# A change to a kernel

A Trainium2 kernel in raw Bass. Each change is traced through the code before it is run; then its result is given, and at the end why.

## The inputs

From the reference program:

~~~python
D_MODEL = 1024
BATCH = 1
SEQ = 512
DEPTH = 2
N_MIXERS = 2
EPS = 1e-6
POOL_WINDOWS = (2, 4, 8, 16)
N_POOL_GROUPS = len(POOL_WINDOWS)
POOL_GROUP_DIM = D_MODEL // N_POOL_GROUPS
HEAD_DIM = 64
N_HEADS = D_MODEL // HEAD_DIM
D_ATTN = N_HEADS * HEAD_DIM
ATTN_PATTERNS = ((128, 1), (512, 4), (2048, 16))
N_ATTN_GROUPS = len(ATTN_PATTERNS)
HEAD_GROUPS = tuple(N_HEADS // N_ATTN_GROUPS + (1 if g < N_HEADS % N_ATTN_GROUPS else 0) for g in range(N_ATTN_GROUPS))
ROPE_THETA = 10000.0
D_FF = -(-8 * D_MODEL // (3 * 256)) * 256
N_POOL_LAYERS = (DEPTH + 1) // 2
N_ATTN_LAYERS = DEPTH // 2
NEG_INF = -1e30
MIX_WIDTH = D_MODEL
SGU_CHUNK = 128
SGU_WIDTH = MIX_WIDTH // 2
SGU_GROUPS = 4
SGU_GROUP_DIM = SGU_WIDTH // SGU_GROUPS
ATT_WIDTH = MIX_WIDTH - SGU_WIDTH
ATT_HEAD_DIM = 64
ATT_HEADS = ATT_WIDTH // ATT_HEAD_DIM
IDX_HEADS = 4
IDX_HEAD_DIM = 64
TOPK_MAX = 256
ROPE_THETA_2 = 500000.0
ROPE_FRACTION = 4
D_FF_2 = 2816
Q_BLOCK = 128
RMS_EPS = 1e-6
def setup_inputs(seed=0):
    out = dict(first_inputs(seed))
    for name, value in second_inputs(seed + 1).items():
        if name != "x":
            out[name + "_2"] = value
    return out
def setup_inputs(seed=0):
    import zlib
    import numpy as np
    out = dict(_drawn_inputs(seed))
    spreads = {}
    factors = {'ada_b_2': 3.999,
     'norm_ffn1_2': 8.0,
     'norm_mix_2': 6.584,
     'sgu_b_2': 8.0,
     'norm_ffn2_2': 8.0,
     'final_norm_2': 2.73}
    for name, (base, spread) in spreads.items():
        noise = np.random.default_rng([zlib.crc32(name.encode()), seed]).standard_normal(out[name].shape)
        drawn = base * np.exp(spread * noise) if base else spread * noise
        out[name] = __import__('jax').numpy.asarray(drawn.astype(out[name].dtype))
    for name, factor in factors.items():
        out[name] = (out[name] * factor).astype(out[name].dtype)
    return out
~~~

——

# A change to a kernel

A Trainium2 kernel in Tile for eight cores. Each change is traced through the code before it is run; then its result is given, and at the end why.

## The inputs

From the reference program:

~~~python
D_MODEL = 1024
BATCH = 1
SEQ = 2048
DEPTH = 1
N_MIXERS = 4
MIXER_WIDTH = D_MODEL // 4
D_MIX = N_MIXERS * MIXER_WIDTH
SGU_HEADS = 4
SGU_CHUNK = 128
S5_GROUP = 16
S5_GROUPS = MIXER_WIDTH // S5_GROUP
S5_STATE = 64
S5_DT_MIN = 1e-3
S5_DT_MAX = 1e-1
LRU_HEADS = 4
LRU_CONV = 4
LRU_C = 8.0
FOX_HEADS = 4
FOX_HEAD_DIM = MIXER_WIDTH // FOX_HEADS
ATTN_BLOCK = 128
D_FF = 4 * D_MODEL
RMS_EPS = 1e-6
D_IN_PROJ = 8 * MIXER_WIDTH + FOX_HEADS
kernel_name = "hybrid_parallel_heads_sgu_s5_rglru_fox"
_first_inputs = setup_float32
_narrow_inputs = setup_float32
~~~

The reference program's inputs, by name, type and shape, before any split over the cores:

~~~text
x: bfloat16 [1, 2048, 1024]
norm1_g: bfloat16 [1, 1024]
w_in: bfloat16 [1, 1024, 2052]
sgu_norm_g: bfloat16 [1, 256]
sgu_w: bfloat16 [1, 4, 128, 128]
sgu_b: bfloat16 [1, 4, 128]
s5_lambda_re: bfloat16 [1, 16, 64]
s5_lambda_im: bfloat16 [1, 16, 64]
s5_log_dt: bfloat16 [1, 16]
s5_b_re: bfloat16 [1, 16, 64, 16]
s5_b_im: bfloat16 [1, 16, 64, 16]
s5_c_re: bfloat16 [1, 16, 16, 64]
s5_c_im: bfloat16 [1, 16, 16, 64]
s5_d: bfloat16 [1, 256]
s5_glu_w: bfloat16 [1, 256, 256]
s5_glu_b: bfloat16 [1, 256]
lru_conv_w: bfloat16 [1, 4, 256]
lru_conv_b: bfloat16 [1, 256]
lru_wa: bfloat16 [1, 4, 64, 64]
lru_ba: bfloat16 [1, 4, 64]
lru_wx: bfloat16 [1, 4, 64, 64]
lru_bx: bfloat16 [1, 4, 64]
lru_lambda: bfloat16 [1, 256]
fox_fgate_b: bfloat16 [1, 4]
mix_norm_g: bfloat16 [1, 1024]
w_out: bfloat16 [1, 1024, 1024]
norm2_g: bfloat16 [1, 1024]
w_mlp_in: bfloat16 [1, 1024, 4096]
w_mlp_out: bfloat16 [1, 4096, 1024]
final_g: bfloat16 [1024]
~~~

——

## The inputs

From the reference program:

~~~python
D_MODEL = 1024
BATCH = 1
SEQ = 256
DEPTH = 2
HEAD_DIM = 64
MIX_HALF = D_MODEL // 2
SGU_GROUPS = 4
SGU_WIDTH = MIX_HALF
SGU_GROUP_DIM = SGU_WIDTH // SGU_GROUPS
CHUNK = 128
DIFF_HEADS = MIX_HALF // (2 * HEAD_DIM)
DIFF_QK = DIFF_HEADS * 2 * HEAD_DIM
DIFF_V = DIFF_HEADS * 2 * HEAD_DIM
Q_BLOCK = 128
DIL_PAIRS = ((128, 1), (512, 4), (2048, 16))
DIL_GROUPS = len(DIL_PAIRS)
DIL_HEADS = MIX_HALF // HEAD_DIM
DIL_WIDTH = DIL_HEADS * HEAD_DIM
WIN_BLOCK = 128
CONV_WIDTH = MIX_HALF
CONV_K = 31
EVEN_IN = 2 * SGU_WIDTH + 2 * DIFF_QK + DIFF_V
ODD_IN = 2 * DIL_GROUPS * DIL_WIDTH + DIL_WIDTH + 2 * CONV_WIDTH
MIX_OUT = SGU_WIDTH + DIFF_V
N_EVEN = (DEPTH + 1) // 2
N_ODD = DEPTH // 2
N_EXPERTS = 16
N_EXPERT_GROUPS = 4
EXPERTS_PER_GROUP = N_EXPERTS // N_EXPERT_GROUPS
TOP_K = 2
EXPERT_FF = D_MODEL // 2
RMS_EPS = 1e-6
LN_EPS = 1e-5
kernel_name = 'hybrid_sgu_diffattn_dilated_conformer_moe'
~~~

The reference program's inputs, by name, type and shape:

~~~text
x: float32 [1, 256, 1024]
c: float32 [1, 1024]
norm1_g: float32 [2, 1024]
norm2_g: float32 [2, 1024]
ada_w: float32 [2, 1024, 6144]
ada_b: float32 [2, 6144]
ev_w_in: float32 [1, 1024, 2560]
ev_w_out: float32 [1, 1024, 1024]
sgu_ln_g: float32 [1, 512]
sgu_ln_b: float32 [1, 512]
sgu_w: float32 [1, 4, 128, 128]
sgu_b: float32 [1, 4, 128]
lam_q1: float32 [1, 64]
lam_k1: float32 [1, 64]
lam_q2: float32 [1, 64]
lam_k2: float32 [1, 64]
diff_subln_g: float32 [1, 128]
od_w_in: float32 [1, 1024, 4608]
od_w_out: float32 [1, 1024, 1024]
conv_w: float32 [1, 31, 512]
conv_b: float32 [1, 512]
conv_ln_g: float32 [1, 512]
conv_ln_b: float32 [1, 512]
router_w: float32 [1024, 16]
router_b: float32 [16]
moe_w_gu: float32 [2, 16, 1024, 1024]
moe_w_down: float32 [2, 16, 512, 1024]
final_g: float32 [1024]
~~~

——

- [Problem statement]: Within the listing above, how many lines hold the string "given"? Answer with the number only.

- [Your solution]: 2